For the data that follows, state how many lines hold the string "opens", giving the number by itself.

==============================

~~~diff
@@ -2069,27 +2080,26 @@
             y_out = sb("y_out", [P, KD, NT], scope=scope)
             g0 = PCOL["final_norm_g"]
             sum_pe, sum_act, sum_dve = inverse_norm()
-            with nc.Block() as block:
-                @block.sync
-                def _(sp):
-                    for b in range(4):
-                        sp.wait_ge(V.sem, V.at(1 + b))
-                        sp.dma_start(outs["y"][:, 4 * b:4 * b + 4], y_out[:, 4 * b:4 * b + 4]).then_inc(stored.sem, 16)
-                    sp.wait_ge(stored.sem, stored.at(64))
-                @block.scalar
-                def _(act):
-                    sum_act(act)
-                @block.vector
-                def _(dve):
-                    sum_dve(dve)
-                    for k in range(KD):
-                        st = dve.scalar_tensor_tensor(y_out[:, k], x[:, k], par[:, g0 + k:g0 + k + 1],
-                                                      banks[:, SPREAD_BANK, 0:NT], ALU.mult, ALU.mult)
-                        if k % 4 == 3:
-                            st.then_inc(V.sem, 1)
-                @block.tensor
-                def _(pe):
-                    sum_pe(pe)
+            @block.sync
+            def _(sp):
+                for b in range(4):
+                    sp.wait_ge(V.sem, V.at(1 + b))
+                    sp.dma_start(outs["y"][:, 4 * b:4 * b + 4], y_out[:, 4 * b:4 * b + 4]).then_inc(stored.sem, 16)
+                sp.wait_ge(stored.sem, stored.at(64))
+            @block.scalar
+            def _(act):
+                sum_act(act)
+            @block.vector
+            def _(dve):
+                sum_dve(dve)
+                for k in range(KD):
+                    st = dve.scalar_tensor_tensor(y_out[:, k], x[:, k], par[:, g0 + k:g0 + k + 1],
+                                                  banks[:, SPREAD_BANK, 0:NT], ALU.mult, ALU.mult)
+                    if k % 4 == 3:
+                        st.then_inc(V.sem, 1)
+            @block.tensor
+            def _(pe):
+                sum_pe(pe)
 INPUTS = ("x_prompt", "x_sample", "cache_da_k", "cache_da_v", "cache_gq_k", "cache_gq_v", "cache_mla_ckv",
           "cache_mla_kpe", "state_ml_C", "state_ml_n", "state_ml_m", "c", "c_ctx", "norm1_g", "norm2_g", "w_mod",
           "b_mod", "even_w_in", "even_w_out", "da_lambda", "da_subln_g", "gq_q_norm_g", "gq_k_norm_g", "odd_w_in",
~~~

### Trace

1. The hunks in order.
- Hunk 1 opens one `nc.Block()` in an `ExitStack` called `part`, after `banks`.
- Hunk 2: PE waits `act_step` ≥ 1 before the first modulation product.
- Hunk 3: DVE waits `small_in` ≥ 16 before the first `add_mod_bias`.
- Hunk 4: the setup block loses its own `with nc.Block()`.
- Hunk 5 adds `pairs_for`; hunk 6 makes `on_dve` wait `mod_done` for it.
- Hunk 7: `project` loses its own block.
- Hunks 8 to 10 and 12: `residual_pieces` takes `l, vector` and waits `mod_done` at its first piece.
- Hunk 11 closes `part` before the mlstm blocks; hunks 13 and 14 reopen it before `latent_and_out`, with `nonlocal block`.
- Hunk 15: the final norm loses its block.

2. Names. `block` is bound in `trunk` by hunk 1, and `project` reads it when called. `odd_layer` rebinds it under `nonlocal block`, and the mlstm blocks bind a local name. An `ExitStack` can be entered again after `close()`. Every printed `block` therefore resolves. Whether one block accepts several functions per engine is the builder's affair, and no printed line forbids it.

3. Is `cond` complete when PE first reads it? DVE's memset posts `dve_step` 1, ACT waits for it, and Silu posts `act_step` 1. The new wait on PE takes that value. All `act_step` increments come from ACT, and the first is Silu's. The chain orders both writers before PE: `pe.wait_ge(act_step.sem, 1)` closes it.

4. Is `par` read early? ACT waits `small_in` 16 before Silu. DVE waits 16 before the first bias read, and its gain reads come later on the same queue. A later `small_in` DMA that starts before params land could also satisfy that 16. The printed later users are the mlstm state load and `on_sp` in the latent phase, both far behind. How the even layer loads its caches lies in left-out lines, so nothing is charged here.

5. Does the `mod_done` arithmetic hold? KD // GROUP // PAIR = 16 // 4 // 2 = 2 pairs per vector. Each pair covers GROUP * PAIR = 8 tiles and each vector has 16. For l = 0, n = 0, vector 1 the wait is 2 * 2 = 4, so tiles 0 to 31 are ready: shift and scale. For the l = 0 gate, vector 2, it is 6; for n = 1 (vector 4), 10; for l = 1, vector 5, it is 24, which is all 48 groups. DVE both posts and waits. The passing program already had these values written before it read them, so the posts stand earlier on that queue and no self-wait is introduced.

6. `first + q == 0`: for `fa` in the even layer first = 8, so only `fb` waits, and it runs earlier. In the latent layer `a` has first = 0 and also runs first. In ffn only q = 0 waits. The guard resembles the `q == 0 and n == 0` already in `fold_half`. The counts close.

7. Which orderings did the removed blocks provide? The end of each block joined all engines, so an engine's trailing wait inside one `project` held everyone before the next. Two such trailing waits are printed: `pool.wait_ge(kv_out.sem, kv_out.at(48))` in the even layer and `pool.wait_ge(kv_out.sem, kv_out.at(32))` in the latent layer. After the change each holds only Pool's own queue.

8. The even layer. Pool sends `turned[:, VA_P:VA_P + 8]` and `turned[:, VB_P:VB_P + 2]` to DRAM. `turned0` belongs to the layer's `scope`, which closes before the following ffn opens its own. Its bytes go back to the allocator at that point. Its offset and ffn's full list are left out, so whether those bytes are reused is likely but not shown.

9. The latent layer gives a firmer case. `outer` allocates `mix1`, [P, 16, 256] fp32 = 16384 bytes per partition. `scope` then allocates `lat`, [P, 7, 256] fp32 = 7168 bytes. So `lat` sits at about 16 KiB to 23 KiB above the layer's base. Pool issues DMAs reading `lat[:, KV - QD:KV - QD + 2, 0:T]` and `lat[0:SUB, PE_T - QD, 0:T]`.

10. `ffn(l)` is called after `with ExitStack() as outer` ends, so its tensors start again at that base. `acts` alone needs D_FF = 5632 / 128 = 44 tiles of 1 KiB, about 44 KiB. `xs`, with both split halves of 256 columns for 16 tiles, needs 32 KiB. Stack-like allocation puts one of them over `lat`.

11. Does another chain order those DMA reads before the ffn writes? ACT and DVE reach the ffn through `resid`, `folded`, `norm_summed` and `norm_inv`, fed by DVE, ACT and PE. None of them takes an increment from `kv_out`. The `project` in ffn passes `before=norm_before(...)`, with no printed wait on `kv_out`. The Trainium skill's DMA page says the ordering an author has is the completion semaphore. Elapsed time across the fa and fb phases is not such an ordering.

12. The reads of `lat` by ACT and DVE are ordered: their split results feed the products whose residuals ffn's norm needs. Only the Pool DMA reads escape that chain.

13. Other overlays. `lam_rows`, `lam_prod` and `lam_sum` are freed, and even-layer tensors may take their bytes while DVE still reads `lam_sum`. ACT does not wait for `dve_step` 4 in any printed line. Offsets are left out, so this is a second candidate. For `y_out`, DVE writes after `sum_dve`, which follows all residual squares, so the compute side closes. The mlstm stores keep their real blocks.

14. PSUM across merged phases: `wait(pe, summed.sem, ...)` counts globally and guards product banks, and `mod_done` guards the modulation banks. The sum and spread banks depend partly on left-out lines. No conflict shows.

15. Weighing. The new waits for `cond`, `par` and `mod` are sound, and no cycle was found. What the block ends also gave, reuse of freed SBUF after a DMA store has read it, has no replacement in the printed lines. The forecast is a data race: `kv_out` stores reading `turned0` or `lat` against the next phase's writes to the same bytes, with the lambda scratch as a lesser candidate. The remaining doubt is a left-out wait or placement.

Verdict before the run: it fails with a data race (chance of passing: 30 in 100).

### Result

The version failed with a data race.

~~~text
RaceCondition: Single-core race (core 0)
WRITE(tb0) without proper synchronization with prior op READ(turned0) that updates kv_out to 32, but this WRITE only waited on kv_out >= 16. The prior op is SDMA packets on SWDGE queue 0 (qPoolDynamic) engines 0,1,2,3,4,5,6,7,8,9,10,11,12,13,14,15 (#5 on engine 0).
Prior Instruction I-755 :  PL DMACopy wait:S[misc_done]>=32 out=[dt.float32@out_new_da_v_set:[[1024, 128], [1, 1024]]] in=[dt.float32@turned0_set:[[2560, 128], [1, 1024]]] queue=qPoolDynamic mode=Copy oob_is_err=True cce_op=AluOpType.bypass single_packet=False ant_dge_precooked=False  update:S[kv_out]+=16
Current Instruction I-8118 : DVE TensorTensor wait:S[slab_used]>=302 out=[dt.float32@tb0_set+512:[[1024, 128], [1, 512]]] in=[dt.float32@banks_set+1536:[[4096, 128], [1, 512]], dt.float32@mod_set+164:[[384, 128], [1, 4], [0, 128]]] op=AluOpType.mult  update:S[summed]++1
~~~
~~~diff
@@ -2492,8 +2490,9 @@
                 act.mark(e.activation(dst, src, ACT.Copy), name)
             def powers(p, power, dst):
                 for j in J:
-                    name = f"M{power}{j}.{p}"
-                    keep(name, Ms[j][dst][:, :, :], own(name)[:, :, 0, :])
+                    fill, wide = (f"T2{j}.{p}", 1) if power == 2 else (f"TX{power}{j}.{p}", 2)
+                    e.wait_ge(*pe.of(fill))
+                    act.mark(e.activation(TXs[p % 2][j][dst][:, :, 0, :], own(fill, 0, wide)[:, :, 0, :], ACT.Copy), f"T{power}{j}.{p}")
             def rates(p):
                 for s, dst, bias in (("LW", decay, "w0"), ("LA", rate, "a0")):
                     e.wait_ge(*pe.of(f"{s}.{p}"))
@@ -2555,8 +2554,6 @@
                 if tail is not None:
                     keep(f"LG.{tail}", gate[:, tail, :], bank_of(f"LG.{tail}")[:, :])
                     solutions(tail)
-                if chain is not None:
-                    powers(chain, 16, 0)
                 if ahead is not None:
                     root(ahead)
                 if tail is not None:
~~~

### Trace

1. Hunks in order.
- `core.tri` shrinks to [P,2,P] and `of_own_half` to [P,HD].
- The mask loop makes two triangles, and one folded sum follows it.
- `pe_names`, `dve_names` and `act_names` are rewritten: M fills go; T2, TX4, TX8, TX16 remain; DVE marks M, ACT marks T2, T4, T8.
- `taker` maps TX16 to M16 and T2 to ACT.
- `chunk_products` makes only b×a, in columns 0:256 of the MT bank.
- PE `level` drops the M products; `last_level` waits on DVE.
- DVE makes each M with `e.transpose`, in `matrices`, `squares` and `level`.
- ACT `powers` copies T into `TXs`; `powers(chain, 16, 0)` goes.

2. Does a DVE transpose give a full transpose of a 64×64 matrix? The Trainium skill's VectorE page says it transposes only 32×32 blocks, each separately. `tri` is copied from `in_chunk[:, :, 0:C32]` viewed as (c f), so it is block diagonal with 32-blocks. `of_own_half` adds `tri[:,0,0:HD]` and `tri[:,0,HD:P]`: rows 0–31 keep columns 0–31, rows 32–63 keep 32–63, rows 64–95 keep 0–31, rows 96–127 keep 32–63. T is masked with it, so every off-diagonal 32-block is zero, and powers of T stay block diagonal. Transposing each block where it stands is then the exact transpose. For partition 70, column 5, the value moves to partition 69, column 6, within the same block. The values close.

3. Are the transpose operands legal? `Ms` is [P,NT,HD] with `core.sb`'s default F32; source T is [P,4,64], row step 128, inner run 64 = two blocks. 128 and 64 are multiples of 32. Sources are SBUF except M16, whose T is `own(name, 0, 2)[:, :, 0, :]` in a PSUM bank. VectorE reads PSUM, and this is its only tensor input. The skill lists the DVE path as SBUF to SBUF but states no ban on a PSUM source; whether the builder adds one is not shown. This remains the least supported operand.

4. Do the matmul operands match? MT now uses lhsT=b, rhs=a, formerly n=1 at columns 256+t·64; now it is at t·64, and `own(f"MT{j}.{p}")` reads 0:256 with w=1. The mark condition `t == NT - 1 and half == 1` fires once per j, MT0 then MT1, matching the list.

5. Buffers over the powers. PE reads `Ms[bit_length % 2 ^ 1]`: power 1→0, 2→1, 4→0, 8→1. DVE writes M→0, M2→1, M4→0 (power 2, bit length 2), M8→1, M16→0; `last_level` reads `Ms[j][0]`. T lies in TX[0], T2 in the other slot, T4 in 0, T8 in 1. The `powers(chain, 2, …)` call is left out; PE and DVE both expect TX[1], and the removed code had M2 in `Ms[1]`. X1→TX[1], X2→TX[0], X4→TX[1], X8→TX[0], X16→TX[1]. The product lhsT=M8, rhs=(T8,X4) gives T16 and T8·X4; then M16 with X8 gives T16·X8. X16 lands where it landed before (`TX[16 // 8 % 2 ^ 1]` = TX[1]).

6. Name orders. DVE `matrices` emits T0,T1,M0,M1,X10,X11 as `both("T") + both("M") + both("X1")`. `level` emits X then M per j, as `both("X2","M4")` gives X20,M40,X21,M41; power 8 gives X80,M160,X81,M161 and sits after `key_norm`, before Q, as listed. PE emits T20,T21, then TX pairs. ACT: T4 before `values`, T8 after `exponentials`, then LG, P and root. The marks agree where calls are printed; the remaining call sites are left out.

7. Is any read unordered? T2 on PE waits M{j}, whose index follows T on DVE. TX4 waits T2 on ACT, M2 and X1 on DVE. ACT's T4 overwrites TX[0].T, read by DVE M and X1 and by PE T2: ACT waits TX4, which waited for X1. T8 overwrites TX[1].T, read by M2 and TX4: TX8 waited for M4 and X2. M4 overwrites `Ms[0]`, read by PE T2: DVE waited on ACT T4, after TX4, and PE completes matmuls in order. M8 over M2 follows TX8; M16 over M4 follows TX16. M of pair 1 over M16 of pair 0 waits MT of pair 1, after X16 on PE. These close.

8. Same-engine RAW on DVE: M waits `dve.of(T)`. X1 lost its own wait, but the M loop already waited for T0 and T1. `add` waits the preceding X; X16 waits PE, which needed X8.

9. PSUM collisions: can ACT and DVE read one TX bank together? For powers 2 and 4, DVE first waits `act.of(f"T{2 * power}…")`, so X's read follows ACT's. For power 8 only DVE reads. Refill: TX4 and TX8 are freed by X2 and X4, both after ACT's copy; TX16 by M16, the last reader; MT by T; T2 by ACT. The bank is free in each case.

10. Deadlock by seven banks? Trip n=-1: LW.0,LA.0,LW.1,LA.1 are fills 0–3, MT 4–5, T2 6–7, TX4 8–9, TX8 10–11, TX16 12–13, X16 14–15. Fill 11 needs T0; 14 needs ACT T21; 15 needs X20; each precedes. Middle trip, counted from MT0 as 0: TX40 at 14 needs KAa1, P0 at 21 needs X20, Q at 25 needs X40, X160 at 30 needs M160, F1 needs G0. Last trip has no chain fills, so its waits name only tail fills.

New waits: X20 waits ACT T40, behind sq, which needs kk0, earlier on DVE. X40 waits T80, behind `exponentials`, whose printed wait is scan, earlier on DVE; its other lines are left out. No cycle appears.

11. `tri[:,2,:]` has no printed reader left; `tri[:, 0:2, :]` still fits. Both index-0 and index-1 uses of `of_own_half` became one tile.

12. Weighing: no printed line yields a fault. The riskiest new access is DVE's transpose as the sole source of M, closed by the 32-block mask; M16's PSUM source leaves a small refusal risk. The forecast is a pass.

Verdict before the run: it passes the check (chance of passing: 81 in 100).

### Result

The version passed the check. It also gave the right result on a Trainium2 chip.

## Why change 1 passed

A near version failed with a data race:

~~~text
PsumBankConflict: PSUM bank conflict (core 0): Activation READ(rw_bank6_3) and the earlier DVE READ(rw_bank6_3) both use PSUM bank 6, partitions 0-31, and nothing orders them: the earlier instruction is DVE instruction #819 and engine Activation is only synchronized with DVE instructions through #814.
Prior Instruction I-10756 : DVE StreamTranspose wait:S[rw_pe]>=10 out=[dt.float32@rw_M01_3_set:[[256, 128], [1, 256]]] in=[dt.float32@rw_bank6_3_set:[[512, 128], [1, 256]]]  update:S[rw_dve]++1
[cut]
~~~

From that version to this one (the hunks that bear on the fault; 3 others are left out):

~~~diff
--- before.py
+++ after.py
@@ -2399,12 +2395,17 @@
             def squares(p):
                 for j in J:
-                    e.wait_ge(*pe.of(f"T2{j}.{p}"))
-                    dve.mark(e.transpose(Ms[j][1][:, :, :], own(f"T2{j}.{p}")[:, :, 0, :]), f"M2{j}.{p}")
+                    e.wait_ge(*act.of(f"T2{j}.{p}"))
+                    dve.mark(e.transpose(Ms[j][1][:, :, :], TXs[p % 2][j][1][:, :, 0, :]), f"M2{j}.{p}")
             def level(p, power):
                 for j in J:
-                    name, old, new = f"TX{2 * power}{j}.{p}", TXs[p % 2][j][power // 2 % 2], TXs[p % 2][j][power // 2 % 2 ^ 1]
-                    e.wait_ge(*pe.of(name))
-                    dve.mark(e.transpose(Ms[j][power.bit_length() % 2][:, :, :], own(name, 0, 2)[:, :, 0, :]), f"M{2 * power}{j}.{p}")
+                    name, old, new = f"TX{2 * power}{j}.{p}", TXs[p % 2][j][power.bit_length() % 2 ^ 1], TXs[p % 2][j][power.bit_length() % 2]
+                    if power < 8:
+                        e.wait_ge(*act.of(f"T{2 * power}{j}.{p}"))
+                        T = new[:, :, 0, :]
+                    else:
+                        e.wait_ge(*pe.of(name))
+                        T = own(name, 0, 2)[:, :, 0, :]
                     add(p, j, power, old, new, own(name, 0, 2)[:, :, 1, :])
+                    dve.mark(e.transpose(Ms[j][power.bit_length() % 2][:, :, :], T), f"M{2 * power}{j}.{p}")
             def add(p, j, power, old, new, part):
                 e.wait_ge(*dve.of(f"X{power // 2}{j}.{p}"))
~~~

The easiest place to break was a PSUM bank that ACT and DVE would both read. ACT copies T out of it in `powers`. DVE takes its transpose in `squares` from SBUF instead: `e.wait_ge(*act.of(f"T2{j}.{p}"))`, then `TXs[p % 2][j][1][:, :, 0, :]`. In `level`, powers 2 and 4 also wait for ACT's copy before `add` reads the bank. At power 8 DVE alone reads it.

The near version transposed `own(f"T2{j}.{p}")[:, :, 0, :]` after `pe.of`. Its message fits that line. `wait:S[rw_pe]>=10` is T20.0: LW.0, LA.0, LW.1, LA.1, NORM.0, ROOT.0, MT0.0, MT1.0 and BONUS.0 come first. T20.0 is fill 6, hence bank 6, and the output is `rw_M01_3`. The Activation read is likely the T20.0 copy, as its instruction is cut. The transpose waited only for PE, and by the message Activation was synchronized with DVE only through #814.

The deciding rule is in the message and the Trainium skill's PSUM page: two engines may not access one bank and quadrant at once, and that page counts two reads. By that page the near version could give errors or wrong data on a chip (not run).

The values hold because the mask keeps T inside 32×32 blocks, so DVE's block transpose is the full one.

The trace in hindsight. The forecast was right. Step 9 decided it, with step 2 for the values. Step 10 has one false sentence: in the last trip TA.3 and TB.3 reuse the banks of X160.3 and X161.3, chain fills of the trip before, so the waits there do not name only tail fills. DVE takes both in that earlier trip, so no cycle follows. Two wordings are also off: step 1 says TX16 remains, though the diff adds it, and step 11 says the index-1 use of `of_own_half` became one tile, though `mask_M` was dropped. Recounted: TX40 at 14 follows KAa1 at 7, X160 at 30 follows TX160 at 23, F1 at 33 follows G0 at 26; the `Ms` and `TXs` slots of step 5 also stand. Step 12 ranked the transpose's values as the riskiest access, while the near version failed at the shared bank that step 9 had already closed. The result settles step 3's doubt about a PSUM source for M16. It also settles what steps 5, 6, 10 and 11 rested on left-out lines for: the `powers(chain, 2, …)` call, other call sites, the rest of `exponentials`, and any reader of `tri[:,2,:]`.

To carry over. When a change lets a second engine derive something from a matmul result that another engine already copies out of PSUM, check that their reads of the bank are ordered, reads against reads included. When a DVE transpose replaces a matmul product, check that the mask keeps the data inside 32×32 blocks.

==============================

> [The answer] 2